Take the material below and output exactly the run of lines from the one containing "3. Slots of" down to the one containing "chunk read is 6.", with both included.

##### Supplied records

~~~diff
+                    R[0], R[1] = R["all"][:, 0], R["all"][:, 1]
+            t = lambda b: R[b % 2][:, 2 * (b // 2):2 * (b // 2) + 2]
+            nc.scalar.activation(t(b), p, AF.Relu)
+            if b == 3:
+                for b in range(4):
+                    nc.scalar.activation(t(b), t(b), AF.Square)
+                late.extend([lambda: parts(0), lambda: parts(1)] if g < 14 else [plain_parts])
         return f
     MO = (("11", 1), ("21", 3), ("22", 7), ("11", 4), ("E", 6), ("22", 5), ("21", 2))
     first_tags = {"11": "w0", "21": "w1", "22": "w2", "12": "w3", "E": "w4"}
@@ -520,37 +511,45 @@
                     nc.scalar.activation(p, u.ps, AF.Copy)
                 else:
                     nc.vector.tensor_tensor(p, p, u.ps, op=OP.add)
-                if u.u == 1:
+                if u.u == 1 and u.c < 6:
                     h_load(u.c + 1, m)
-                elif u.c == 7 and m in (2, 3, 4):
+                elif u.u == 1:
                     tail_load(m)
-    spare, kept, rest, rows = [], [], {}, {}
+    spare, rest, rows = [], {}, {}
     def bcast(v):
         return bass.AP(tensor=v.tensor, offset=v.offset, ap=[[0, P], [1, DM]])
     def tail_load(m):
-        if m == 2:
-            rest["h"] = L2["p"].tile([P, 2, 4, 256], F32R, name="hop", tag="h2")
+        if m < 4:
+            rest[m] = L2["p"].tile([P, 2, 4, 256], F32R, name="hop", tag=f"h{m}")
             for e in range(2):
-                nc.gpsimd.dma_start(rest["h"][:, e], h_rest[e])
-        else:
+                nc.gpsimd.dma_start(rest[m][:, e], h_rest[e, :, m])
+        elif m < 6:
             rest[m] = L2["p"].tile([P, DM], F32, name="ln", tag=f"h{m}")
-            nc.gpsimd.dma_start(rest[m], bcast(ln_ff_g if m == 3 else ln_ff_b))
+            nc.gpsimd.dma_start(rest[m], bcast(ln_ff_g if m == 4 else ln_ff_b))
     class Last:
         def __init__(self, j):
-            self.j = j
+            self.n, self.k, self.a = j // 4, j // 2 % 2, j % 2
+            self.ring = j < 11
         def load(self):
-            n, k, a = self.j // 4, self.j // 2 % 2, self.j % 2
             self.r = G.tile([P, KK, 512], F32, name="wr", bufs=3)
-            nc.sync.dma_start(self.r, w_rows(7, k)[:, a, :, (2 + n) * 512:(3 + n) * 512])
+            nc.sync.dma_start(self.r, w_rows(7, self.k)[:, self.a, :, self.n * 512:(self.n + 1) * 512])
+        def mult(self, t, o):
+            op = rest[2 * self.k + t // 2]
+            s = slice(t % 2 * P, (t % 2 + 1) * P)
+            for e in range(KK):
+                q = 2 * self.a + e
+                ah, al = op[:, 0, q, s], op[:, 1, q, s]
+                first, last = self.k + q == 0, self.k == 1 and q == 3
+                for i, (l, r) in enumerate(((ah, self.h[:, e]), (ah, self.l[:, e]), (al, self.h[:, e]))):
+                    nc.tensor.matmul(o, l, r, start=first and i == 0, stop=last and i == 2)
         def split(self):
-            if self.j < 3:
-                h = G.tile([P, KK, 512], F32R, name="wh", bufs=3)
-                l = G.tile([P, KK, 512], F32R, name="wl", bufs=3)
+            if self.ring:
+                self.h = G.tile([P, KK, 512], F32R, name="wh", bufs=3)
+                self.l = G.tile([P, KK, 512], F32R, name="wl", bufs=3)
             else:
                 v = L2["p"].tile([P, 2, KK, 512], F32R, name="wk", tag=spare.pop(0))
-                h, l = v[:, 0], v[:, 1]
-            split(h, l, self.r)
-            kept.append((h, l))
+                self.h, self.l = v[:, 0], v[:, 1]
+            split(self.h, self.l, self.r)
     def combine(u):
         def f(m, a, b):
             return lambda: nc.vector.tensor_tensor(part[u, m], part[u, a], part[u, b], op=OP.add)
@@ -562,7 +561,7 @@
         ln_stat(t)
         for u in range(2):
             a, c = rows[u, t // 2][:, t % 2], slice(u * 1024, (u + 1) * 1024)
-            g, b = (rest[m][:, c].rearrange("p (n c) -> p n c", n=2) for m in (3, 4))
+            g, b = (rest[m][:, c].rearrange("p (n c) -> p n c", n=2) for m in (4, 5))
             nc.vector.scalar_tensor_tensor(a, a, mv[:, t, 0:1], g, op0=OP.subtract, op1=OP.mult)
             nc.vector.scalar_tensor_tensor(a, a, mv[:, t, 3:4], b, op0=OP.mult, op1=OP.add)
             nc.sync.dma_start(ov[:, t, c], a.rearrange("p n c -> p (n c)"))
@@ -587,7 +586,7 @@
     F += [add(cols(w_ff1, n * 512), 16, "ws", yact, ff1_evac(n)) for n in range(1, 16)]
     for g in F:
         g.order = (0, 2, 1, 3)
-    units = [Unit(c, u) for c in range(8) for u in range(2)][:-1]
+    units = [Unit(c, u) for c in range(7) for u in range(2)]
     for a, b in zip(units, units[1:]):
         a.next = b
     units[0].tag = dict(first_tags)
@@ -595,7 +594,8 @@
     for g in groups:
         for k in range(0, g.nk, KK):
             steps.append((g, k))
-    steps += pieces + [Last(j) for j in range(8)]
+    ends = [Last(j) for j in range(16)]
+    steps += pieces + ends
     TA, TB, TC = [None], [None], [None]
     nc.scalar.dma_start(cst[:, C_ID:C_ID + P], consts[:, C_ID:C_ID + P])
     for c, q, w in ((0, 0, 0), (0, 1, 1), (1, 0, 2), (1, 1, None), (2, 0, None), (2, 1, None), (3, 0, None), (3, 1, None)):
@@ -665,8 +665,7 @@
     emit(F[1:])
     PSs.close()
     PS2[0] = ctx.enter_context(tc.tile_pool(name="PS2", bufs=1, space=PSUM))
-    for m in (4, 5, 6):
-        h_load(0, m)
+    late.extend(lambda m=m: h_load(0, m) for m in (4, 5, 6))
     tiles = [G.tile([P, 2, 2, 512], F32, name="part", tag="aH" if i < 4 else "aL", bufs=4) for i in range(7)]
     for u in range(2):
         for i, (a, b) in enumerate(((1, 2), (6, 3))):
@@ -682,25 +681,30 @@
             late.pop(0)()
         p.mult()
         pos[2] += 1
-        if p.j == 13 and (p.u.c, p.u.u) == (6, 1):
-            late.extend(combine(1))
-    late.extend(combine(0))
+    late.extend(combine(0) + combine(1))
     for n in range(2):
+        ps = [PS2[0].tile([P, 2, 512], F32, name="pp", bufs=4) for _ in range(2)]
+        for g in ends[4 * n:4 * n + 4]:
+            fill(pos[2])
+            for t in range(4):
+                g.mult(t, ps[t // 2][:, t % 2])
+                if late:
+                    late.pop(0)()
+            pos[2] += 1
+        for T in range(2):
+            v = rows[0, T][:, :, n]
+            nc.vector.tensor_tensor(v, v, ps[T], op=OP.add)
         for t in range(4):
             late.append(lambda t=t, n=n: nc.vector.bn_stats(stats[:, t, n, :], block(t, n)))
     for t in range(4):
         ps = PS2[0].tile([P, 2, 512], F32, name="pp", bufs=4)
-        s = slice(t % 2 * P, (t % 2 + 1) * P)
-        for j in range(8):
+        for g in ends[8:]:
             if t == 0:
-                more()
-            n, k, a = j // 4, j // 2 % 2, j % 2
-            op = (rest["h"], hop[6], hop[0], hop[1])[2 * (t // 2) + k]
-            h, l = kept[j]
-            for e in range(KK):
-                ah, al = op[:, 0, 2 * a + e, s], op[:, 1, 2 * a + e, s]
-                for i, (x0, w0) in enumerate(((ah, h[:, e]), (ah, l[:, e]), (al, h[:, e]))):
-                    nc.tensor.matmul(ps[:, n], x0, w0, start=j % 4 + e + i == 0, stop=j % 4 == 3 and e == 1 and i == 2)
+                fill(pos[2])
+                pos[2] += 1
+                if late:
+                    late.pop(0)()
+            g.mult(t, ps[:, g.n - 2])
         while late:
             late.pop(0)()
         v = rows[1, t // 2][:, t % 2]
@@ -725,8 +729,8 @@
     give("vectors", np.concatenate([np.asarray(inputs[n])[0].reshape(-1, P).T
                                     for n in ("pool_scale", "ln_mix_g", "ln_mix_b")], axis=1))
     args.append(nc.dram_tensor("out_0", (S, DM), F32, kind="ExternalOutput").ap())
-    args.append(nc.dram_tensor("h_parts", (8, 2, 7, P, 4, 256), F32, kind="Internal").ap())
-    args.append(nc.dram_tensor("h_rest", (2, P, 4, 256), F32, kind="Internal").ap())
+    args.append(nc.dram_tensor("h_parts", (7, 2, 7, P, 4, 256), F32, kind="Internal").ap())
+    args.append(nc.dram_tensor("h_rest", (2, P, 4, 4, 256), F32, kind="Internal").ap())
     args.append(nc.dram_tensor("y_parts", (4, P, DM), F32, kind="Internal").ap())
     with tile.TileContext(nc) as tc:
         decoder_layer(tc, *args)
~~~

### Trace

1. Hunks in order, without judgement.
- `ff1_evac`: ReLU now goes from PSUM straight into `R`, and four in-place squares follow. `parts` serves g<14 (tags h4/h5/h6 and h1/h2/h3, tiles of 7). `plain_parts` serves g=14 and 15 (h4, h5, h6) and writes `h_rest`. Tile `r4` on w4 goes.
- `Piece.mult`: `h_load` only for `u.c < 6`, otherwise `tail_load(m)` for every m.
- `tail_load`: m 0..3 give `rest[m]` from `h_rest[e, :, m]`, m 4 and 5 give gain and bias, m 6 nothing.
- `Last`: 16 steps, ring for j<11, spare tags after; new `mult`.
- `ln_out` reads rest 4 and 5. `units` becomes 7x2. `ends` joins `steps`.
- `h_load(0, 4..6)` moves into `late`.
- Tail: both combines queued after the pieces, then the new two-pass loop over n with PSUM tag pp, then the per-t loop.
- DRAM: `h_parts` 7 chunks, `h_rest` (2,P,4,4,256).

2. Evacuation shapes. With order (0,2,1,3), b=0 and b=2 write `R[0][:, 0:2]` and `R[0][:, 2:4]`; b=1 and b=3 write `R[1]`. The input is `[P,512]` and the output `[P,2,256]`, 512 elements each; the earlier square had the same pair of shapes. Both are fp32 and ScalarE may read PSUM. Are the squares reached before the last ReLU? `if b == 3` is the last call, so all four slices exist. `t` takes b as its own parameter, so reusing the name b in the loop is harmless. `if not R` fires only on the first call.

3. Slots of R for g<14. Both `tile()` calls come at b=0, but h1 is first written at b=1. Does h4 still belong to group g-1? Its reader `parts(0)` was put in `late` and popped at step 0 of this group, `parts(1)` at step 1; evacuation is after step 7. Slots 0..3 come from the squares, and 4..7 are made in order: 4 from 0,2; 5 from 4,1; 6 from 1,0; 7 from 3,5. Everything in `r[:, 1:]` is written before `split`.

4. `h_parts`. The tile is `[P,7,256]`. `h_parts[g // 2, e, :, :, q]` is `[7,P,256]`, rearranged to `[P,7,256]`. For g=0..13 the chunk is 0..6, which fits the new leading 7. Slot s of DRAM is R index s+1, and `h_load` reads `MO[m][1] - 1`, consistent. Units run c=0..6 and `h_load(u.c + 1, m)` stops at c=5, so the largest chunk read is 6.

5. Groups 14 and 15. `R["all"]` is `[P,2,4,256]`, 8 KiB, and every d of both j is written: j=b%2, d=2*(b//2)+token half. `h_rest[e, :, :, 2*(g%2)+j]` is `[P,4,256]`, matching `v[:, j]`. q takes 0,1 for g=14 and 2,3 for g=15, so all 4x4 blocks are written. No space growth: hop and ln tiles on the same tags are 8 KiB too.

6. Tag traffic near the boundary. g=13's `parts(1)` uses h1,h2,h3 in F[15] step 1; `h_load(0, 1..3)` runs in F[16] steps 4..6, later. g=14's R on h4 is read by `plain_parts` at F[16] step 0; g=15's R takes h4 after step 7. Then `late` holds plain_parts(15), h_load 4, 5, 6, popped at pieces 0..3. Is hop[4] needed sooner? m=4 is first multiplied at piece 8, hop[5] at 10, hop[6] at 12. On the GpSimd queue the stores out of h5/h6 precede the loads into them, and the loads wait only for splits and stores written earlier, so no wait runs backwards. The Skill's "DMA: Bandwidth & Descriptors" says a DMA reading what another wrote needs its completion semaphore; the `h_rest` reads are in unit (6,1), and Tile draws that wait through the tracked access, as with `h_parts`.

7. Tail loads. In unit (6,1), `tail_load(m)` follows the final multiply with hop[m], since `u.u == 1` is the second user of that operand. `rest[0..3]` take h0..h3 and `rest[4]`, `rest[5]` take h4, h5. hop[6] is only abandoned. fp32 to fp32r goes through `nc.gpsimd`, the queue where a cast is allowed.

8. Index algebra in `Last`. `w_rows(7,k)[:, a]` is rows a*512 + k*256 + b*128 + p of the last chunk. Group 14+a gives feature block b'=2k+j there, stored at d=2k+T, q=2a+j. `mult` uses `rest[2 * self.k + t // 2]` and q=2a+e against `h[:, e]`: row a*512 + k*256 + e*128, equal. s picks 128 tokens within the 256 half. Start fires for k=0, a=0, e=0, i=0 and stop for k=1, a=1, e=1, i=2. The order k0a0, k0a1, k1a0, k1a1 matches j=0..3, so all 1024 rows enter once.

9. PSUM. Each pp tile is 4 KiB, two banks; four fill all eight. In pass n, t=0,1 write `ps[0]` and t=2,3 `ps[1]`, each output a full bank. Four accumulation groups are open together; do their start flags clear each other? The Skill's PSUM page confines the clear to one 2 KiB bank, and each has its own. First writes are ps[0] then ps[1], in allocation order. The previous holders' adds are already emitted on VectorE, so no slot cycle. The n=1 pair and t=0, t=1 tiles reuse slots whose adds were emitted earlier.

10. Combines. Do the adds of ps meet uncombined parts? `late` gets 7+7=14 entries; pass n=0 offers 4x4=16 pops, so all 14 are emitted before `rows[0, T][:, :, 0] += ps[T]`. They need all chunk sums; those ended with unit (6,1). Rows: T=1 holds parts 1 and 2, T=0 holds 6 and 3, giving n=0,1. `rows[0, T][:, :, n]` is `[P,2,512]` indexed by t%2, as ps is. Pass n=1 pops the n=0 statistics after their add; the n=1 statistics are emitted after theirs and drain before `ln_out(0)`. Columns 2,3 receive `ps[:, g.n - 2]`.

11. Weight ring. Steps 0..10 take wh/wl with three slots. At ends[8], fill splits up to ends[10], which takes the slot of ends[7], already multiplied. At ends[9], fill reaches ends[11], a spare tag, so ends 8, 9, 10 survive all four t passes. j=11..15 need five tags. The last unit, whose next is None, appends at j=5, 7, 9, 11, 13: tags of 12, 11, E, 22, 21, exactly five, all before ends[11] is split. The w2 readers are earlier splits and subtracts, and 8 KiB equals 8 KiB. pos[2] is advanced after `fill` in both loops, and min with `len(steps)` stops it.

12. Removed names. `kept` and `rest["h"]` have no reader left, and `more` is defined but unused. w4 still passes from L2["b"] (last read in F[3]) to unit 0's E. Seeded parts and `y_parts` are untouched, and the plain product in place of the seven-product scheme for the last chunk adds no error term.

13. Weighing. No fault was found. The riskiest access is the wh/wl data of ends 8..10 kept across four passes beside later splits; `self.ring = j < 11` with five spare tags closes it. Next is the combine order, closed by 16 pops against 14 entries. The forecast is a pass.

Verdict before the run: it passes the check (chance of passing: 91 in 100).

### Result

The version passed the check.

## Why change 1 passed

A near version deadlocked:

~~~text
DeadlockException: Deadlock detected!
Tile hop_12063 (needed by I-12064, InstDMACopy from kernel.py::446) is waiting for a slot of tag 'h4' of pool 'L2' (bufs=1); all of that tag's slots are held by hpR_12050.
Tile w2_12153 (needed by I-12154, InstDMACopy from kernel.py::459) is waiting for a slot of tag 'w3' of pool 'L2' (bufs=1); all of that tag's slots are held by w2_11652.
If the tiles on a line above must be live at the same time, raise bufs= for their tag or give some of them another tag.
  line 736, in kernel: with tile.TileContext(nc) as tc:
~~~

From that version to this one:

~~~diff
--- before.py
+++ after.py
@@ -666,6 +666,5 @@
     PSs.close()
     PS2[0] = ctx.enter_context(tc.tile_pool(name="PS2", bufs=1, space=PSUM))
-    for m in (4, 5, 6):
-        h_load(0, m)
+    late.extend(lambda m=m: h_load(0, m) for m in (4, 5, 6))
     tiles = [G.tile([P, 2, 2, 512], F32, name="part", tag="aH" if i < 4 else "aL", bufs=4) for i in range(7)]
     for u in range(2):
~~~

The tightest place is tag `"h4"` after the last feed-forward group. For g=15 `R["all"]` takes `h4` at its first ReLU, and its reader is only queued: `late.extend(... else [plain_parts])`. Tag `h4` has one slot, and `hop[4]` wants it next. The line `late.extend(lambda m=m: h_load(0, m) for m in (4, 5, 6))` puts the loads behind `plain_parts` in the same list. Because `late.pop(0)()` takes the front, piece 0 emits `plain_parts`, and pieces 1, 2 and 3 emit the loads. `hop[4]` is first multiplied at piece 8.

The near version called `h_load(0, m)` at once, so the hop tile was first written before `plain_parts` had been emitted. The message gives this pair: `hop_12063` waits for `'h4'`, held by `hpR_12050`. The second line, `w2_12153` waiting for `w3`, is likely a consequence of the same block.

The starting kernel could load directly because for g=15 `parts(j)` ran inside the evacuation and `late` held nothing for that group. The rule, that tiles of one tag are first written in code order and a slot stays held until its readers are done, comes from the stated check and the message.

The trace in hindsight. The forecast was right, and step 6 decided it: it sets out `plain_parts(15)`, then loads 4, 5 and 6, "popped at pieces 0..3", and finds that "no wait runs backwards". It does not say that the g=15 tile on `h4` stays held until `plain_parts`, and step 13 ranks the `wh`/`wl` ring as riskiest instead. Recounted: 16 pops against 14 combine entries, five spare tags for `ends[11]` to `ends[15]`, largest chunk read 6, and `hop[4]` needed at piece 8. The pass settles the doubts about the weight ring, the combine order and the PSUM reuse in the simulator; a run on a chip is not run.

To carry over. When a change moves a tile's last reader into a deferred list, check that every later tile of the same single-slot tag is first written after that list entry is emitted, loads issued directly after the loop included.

##########

**Answer to this task**
3. Slots of R for g<14. Both `tile()` calls come at b=0, but h1 is first written at b=1. Does h4 still belong to group g-1? Its reader `parts(0)` was put in `late` and popped at step 0 of this group, `parts(1)` at step 1; evacuation is after step 7. Slots 0..3 come from the squares, and 4..7 are made in order: 4 from 0,2; 5 from 4,1; 6 from 1,0; 7 from 3,5. Everything in `r[:, 1:]` is written before `split`.

4. `h_parts`. The tile is `[P,7,256]`. `h_parts[g // 2, e, :, :, q]` is `[7,P,256]`, rearranged to `[P,7,256]`. For g=0..13 the chunk is 0..6, which fits the new leading 7. Slot s of DRAM is R index s+1, and `h_load` reads `MO[m][1] - 1`, consistent. Units run c=0..6 and `h_load(u.c + 1, m)` stops at c=5, so the largest chunk read is 6.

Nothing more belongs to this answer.